§ **Stored data**:
_____

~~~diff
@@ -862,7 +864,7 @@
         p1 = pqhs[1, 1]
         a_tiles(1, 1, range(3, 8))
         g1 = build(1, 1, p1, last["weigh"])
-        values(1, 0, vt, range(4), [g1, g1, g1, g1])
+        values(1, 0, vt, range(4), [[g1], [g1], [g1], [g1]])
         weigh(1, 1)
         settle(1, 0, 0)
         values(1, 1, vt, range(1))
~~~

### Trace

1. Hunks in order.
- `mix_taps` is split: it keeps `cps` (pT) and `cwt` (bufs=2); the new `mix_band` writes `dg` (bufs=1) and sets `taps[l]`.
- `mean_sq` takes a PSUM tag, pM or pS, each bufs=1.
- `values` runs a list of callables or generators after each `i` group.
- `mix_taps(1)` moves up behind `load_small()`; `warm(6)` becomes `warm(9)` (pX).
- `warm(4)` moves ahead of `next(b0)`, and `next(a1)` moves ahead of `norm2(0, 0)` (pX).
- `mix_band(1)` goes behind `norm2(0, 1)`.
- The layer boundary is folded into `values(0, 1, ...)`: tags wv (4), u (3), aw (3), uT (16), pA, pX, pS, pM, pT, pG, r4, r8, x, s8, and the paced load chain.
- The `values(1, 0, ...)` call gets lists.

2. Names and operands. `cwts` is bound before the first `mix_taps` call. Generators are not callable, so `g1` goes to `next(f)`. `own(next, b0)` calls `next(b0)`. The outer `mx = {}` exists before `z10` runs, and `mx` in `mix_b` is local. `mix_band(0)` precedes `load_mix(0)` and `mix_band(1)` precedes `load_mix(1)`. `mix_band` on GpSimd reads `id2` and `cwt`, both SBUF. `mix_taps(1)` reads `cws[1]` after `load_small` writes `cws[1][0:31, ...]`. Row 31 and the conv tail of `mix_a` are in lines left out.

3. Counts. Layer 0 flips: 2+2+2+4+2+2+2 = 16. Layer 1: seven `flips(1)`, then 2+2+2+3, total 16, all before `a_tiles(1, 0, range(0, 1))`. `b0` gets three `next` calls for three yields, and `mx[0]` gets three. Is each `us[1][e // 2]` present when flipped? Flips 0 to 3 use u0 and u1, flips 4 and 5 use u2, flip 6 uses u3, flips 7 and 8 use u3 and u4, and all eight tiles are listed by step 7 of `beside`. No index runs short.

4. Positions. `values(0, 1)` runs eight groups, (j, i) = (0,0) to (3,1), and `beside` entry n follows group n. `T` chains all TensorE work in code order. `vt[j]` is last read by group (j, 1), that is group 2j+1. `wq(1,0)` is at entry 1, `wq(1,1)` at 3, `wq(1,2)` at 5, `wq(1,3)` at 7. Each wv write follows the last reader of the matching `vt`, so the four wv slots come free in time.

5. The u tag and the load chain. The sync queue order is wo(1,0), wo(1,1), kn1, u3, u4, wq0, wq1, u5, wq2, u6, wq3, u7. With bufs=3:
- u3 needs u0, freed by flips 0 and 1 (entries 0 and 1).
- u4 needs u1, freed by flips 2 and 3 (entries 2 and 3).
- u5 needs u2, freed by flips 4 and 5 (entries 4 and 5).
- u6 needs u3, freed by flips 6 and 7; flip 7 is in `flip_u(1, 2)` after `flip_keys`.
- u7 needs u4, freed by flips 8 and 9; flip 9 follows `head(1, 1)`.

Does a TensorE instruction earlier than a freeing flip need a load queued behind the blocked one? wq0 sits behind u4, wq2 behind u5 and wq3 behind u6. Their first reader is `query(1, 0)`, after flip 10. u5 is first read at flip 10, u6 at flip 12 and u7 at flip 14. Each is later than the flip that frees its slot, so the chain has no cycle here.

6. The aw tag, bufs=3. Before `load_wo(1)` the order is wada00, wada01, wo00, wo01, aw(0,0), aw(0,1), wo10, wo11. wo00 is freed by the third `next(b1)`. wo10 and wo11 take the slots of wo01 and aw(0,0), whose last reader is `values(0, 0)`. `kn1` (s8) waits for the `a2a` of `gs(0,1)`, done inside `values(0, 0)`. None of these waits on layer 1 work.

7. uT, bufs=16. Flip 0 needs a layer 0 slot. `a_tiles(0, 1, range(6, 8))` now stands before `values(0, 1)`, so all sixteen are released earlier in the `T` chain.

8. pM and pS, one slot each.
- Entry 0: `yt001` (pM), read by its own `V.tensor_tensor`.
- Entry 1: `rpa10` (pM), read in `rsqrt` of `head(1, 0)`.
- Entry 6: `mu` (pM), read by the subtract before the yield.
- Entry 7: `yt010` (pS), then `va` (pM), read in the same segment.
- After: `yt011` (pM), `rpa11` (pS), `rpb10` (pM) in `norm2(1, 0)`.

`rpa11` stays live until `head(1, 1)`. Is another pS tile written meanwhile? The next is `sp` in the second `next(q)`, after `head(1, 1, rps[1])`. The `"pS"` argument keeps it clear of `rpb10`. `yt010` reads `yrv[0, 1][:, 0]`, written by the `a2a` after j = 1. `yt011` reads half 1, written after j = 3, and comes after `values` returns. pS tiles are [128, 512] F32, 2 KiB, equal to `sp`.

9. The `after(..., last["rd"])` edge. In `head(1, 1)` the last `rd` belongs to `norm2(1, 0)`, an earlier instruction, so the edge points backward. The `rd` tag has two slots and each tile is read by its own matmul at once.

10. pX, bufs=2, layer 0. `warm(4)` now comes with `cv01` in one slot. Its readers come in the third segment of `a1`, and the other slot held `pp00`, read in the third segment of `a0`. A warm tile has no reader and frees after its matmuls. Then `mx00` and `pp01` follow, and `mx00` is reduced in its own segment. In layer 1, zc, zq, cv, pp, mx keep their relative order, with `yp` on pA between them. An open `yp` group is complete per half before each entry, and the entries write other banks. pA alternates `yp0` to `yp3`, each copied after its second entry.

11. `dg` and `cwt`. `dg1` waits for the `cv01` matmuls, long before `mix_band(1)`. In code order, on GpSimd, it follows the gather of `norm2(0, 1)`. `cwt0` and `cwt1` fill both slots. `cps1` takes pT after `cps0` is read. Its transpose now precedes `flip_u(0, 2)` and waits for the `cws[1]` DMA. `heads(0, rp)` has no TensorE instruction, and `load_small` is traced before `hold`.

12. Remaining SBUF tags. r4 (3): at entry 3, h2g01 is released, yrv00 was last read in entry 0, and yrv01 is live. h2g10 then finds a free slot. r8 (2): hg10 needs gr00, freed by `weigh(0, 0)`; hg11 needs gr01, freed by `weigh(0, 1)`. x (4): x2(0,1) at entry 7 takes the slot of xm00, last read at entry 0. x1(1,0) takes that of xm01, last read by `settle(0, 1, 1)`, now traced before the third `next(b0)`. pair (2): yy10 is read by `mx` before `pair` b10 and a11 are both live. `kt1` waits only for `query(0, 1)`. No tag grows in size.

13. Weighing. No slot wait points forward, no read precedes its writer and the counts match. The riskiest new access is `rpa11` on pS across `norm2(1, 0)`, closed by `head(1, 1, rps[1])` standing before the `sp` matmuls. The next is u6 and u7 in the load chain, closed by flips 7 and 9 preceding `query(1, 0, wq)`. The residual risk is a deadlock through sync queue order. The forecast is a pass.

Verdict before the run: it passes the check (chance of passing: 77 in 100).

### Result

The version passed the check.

_____

§ **Task brief**:
Wherever the word "behind" appears in the entries above, copy that whole line.

§ **Solution**:
- `mix_taps(1)` moves up behind `load_small()`; `warm(6)` becomes `warm(9)` (pX).
- `mix_band(1)` goes behind `norm2(0, 1)`.
Does a TensorE instruction earlier than a freeing flip need a load queued behind the blocked one? wq0 sits behind u4, wq2 behind u5 and wq3 behind u6. Their first reader is `query(1, 0)`, after flip 10. u5 is first read at flip 10, u6 at flip 12 and u7 at flip 14. Each is later than the flip that frees its slot, so the chain has no cycle here.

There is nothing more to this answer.